Listed records -
--- --- ---

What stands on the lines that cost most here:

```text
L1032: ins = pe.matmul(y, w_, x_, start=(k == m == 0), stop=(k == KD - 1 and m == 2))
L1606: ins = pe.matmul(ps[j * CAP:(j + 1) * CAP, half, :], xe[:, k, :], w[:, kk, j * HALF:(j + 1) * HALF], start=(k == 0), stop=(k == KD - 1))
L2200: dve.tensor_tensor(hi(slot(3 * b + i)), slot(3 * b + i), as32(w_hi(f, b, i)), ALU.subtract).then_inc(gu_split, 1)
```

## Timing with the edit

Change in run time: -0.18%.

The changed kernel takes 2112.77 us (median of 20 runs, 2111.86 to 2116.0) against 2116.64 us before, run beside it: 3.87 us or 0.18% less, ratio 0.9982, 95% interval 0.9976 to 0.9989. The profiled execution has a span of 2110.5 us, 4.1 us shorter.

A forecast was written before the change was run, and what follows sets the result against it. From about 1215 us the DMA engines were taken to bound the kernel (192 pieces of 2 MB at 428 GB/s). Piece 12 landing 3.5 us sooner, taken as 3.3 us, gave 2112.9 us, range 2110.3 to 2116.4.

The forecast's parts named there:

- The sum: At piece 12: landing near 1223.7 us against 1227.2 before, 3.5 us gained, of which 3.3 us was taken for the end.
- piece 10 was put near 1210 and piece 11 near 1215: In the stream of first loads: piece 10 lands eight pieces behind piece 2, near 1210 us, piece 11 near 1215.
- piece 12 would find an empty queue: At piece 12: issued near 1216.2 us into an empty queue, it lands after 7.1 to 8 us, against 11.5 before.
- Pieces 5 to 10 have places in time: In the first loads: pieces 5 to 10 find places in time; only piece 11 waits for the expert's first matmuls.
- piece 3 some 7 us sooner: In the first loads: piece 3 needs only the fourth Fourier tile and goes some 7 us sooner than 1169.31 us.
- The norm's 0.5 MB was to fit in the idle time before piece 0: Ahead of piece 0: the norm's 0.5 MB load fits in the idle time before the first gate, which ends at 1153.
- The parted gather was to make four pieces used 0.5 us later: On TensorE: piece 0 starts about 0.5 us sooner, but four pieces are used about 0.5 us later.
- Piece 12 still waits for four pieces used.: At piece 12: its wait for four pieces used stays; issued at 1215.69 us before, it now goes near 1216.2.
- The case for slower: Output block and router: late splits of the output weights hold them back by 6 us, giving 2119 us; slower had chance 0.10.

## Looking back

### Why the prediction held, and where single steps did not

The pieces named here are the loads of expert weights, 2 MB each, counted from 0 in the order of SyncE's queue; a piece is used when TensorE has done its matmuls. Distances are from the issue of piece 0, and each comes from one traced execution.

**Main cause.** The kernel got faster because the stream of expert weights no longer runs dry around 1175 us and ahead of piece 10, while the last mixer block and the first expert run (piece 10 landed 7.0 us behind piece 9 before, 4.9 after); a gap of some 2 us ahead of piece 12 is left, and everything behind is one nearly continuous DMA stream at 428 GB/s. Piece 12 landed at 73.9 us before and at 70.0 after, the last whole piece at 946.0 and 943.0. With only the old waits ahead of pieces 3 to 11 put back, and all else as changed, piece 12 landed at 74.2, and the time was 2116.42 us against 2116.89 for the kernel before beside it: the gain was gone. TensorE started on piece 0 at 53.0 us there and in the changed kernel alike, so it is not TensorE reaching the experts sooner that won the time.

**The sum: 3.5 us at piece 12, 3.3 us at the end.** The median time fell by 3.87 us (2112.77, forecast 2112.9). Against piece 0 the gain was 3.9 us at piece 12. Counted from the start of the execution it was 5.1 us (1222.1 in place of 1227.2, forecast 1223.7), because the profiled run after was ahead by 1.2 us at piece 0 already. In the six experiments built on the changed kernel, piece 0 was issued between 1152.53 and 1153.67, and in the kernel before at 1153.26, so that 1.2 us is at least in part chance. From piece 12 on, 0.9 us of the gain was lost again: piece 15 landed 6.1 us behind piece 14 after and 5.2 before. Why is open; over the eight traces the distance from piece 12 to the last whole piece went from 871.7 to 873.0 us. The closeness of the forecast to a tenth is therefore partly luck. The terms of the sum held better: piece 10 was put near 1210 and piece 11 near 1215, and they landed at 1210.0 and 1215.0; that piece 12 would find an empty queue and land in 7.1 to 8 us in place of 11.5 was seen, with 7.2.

--- --- ---

Goal of the exercise - Tally the lines above that hold "goes" and write the result as a lone number.

Written response - 2